[Data items]
☆ ☆ ☆ ☆ ☆

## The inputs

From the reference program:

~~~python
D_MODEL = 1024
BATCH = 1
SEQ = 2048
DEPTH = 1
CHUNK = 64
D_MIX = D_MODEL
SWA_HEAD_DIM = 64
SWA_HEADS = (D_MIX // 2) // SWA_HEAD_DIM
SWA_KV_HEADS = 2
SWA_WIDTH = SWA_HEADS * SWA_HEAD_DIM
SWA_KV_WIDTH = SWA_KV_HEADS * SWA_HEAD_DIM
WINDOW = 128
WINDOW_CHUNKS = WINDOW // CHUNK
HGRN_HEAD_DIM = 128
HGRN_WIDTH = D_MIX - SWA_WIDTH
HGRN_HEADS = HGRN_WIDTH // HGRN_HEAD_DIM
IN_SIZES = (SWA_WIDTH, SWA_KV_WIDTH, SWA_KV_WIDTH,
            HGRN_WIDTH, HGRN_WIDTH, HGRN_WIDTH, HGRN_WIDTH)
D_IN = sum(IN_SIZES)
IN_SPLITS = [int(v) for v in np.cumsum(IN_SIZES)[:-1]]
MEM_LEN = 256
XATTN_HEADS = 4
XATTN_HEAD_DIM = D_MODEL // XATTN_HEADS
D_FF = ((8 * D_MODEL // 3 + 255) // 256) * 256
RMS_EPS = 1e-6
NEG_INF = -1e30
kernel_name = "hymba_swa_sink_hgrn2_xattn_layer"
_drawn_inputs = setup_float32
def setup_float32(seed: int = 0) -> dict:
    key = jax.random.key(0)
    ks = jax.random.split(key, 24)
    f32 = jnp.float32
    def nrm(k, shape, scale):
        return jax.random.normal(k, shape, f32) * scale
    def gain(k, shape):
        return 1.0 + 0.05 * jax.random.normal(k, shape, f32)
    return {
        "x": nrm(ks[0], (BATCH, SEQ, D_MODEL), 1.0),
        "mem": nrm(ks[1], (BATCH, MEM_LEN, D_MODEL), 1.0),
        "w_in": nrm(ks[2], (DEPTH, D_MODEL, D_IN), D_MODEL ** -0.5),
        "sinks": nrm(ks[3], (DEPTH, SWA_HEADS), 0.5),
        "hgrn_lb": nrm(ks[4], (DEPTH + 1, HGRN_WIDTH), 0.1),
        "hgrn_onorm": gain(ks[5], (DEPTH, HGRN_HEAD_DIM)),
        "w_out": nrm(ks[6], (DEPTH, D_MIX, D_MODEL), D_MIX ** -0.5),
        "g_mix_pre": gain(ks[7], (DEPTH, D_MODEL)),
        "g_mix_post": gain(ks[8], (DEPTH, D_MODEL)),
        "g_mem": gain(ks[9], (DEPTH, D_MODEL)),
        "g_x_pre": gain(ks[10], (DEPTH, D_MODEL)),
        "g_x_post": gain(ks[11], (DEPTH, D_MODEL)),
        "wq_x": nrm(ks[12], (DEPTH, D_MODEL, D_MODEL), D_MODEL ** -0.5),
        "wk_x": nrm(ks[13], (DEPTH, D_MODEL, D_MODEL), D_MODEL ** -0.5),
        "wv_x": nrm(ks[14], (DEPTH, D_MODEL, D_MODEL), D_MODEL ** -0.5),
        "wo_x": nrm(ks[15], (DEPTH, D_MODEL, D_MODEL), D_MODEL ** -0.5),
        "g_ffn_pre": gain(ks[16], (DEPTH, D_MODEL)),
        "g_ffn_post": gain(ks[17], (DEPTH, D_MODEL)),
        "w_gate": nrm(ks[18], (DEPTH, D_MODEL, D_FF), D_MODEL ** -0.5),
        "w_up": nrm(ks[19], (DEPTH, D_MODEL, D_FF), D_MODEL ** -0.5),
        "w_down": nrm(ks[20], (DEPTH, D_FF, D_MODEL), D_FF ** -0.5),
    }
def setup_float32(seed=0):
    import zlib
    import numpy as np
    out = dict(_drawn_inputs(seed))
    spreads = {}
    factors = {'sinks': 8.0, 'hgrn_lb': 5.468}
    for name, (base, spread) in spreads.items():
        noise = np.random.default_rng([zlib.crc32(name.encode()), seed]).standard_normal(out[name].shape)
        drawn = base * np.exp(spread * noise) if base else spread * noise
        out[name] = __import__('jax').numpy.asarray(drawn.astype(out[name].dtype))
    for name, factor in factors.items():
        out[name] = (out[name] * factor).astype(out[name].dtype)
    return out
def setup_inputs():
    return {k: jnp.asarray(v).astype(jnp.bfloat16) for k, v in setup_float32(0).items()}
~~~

☆ ☆ ☆ ☆ ☆

Requirement ▸ Starting at the line above that contains "From the reference", repeat each line exactly up to and including the line that contains "WINDOW = 128", and stop there.

Exercise result ▸
From the reference program:

~~~python
D_MODEL = 1024
BATCH = 1
SEQ = 2048
DEPTH = 1
CHUNK = 64
D_MIX = D_MODEL
SWA_HEAD_DIM = 64
SWA_HEADS = (D_MIX // 2) // SWA_HEAD_DIM
SWA_KV_HEADS = 2
SWA_WIDTH = SWA_HEADS * SWA_HEAD_DIM
SWA_KV_WIDTH = SWA_KV_HEADS * SWA_HEAD_DIM
WINDOW = 128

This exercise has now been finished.